• **EXERCISE OBJECTIVE**
Reproduce each line of the material that follows, word for word.

• **DATA TO USE**

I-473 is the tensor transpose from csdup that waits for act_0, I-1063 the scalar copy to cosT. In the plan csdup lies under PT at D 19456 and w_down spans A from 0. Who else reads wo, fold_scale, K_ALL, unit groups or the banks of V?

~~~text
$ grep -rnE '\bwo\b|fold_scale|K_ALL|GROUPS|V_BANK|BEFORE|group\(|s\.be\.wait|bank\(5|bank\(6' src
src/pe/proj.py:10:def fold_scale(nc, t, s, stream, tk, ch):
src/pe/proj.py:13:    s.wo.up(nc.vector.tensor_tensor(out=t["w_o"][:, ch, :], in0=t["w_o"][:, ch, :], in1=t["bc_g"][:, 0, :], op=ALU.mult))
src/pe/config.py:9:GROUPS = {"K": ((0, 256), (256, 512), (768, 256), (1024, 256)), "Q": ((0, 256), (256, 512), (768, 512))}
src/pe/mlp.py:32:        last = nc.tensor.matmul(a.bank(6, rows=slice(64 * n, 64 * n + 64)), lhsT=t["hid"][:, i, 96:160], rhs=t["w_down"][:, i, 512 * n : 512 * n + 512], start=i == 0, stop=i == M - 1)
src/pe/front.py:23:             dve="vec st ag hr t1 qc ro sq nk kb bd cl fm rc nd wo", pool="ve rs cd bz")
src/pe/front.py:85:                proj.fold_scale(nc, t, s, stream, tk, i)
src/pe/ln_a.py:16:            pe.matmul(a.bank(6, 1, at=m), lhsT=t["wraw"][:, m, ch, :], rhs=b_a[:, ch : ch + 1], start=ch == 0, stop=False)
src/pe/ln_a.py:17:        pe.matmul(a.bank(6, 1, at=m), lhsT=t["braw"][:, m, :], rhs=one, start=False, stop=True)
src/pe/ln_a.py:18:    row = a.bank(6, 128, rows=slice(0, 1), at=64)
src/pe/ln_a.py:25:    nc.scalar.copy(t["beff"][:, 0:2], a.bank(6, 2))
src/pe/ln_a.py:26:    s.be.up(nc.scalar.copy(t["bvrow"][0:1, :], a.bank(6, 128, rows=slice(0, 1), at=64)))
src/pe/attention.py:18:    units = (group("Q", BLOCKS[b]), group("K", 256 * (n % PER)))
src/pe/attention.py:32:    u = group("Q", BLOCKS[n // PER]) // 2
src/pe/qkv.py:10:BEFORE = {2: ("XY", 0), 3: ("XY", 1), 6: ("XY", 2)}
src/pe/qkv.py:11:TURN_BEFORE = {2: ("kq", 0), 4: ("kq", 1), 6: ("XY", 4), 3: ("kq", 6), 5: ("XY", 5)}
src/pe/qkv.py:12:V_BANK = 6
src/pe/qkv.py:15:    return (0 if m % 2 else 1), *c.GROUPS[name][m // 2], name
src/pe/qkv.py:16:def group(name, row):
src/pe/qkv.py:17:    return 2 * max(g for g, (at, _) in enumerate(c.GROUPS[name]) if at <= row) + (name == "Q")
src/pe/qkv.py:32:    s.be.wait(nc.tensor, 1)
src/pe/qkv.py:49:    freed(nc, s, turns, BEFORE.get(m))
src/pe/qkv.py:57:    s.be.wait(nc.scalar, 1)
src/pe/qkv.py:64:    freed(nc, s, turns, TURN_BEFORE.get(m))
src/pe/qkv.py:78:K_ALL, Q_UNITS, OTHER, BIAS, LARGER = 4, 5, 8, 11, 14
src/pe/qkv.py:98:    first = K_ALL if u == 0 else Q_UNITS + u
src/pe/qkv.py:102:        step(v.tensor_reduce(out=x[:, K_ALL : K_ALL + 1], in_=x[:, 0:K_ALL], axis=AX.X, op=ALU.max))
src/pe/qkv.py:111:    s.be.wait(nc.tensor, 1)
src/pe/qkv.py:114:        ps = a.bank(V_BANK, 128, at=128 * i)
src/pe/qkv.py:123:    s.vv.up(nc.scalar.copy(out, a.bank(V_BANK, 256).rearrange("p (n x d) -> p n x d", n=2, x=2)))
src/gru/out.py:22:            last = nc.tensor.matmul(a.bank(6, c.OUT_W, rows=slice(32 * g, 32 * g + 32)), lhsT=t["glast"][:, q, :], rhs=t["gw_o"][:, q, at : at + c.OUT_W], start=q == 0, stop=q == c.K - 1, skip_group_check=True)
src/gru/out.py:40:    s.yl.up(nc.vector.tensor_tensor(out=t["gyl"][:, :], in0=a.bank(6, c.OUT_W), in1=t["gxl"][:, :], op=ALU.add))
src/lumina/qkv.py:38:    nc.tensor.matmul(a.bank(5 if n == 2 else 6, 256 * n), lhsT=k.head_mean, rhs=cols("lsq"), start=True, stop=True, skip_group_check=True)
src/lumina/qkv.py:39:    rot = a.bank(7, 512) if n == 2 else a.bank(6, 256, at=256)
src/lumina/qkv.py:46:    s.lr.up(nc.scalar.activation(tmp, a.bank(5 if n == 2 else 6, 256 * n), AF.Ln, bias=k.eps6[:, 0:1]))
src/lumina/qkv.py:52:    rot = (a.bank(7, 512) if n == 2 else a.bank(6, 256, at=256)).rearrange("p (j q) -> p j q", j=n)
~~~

• **WRITTEN SOLUTION**
I-473 is the tensor transpose from csdup that waits for act_0, I-1063 the scalar copy to cosT. In the plan csdup lies under PT at D 19456 and w_down spans A from 0. Who else reads wo, fold_scale, K_ALL, unit groups or the banks of V?

~~~text
$ grep -rnE '\bwo\b|fold_scale|K_ALL|GROUPS|V_BANK|BEFORE|group\(|s\.be\.wait|bank\(5|bank\(6' src
src/pe/proj.py:10:def fold_scale(nc, t, s, stream, tk, ch):
src/pe/proj.py:13:    s.wo.up(nc.vector.tensor_tensor(out=t["w_o"][:, ch, :], in0=t["w_o"][:, ch, :], in1=t["bc_g"][:, 0, :], op=ALU.mult))
src/pe/config.py:9:GROUPS = {"K": ((0, 256), (256, 512), (768, 256), (1024, 256)), "Q": ((0, 256), (256, 512), (768, 512))}
src/pe/mlp.py:32:        last = nc.tensor.matmul(a.bank(6, rows=slice(64 * n, 64 * n + 64)), lhsT=t["hid"][:, i, 96:160], rhs=t["w_down"][:, i, 512 * n : 512 * n + 512], start=i == 0, stop=i == M - 1)
src/pe/front.py:23:             dve="vec st ag hr t1 qc ro sq nk kb bd cl fm rc nd wo", pool="ve rs cd bz")
src/pe/front.py:85:                proj.fold_scale(nc, t, s, stream, tk, i)
src/pe/ln_a.py:16:            pe.matmul(a.bank(6, 1, at=m), lhsT=t["wraw"][:, m, ch, :], rhs=b_a[:, ch : ch + 1], start=ch == 0, stop=False)
src/pe/ln_a.py:17:        pe.matmul(a.bank(6, 1, at=m), lhsT=t["braw"][:, m, :], rhs=one, start=False, stop=True)
src/pe/ln_a.py:18:    row = a.bank(6, 128, rows=slice(0, 1), at=64)
src/pe/ln_a.py:25:    nc.scalar.copy(t["beff"][:, 0:2], a.bank(6, 2))
src/pe/ln_a.py:26:    s.be.up(nc.scalar.copy(t["bvrow"][0:1, :], a.bank(6, 128, rows=slice(0, 1), at=64)))
src/pe/attention.py:18:    units = (group("Q", BLOCKS[b]), group("K", 256 * (n % PER)))
src/pe/attention.py:32:    u = group("Q", BLOCKS[n // PER]) // 2
src/pe/qkv.py:10:BEFORE = {2: ("XY", 0), 3: ("XY", 1), 6: ("XY", 2)}
src/pe/qkv.py:11:TURN_BEFORE = {2: ("kq", 0), 4: ("kq", 1), 6: ("XY", 4), 3: ("kq", 6), 5: ("XY", 5)}
src/pe/qkv.py:12:V_BANK = 6
src/pe/qkv.py:15:    return (0 if m % 2 else 1), *c.GROUPS[name][m // 2], name
src/pe/qkv.py:16:def group(name, row):
src/pe/qkv.py:17:    return 2 * max(g for g, (at, _) in enumerate(c.GROUPS[name]) if at <= row) + (name == "Q")
src/pe/qkv.py:32:    s.be.wait(nc.tensor, 1)
src/pe/qkv.py:49:    freed(nc, s, turns, BEFORE.get(m))
src/pe/qkv.py:57:    s.be.wait(nc.scalar, 1)
src/pe/qkv.py:64:    freed(nc, s, turns, TURN_BEFORE.get(m))
src/pe/qkv.py:78:K_ALL, Q_UNITS, OTHER, BIAS, LARGER = 4, 5, 8, 11, 14
src/pe/qkv.py:98:    first = K_ALL if u == 0 else Q_UNITS + u
src/pe/qkv.py:102:        step(v.tensor_reduce(out=x[:, K_ALL : K_ALL + 1], in_=x[:, 0:K_ALL], axis=AX.X, op=ALU.max))
src/pe/qkv.py:111:    s.be.wait(nc.tensor, 1)
src/pe/qkv.py:114:        ps = a.bank(V_BANK, 128, at=128 * i)
src/pe/qkv.py:123:    s.vv.up(nc.scalar.copy(out, a.bank(V_BANK, 256).rearrange("p (n x d) -> p n x d", n=2, x=2)))
src/gru/out.py:22:            last = nc.tensor.matmul(a.bank(6, c.OUT_W, rows=slice(32 * g, 32 * g + 32)), lhsT=t["glast"][:, q, :], rhs=t["gw_o"][:, q, at : at + c.OUT_W], start=q == 0, stop=q == c.K - 1, skip_group_check=True)
src/gru/out.py:40:    s.yl.up(nc.vector.tensor_tensor(out=t["gyl"][:, :], in0=a.bank(6, c.OUT_W), in1=t["gxl"][:, :], op=ALU.add))
src/lumina/qkv.py:38:    nc.tensor.matmul(a.bank(5 if n == 2 else 6, 256 * n), lhsT=k.head_mean, rhs=cols("lsq"), start=True, stop=True, skip_group_check=True)
src/lumina/qkv.py:39:    rot = a.bank(7, 512) if n == 2 else a.bank(6, 256, at=256)
src/lumina/qkv.py:46:    s.lr.up(nc.scalar.activation(tmp, a.bank(5 if n == 2 else 6, 256 * n), AF.Ln, bias=k.eps6[:, 0:1]))
src/lumina/qkv.py:52:    rot = (a.bank(7, 512) if n == 2 else a.bank(6, 256, at=256)).rearrange("p (j q) -> p j q", j=n)
~~~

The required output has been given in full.